Wherever the string "stats" appears in the records, return the line that holds it.

■ DATA FOR THE TASK:
··········

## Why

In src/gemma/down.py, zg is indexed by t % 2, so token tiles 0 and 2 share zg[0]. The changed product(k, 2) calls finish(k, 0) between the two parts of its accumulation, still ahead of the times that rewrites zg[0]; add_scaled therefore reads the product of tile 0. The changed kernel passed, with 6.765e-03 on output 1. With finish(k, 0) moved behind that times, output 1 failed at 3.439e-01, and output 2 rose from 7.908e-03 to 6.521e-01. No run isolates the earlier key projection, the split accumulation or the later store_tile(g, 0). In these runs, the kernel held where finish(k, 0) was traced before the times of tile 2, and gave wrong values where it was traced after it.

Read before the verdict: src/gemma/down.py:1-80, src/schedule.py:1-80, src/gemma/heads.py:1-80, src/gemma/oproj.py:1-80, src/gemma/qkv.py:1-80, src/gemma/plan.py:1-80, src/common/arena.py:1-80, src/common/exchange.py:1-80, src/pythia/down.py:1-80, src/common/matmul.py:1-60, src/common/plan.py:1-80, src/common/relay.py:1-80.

··········

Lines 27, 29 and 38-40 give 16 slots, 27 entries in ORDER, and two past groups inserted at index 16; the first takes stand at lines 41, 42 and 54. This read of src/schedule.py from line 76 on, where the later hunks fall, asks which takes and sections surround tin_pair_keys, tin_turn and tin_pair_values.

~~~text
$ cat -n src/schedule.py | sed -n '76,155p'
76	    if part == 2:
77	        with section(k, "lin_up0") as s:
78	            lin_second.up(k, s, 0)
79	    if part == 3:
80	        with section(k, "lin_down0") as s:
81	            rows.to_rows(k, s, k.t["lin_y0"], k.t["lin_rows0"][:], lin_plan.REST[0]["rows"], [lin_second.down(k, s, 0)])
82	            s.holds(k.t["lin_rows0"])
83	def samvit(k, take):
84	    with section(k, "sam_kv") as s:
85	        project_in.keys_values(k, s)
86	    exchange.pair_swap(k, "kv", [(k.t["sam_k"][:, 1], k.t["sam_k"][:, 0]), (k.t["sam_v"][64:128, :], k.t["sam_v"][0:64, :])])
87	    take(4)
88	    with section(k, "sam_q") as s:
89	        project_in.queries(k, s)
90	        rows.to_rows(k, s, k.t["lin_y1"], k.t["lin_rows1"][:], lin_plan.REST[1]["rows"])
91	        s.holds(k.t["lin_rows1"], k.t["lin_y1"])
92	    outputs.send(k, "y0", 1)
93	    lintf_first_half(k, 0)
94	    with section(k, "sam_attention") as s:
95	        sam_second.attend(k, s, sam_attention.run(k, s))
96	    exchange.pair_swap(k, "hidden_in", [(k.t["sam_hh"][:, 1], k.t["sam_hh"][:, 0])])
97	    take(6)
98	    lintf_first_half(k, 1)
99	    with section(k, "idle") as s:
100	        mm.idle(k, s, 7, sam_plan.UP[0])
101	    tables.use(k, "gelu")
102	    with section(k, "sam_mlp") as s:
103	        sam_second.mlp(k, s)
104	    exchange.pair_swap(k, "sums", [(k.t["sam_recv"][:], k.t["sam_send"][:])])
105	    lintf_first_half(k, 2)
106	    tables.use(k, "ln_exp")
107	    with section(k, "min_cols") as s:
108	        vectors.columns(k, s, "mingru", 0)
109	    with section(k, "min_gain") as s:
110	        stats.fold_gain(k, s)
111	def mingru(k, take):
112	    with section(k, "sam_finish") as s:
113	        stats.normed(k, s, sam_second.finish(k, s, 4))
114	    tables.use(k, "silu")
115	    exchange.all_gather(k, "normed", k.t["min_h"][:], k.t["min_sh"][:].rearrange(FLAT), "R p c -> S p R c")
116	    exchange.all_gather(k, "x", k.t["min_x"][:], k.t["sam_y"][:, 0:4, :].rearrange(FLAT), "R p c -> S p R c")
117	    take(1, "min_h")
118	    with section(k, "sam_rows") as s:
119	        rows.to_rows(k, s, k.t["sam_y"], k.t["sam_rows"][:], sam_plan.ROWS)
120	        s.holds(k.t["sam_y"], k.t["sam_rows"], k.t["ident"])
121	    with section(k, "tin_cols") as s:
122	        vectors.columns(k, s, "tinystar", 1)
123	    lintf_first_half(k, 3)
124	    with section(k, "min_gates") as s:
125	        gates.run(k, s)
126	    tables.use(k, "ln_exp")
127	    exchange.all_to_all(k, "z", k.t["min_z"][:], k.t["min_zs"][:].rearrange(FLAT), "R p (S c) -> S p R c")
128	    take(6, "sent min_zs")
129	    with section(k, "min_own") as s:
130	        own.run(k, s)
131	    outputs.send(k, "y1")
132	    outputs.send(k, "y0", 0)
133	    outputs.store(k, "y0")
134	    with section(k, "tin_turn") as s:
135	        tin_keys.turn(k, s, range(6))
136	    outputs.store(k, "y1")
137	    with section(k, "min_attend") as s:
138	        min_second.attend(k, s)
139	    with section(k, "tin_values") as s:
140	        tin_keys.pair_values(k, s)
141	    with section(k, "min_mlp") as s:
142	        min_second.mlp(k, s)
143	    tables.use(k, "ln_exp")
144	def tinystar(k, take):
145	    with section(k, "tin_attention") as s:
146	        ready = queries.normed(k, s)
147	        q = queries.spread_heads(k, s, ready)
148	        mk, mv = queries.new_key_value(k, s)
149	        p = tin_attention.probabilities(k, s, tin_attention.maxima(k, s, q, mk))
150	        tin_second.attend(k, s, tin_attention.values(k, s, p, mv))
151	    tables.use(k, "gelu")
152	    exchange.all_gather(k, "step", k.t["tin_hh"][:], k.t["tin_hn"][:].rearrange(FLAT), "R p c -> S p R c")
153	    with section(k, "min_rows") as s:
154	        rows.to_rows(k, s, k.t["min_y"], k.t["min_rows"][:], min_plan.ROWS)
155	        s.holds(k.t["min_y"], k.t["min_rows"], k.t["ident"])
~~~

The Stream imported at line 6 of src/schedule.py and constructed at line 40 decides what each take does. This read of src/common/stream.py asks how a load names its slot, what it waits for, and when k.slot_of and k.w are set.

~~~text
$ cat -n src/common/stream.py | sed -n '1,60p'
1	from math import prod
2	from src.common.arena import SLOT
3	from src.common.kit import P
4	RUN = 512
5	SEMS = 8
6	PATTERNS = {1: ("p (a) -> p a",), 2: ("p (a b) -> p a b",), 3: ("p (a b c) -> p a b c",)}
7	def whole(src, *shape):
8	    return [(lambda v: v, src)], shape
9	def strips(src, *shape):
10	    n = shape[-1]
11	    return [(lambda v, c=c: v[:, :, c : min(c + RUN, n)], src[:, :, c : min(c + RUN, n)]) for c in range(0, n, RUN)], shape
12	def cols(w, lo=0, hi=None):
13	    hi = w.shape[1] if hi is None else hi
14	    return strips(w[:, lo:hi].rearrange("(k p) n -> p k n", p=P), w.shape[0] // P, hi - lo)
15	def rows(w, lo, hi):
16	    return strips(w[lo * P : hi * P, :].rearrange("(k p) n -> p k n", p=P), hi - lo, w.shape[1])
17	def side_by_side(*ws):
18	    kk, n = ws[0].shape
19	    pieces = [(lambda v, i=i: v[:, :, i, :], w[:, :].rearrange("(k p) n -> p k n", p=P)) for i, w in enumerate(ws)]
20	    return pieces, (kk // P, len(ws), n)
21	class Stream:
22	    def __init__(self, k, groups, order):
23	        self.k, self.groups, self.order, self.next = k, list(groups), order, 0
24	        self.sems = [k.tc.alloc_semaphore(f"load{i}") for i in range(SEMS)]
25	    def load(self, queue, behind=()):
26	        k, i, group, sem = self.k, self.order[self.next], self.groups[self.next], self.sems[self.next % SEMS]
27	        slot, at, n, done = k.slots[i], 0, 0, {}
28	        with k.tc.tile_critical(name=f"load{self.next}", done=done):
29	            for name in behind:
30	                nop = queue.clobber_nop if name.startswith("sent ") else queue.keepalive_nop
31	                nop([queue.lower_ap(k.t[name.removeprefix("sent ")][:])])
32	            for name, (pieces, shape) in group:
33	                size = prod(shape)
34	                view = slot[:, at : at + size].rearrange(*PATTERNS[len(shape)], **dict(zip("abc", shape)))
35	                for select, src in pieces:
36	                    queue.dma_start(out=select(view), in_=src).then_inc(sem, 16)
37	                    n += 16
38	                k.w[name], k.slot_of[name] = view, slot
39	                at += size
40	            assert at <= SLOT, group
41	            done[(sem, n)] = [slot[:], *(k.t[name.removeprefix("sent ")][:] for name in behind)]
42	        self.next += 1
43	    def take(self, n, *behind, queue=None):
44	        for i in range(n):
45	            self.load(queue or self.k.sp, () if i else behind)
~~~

··········

■ ANSWER TO THIS PROBLEM:
110	        stats.fold_gain(k, s)
113	        stats.normed(k, s, sam_second.finish(k, s, 4))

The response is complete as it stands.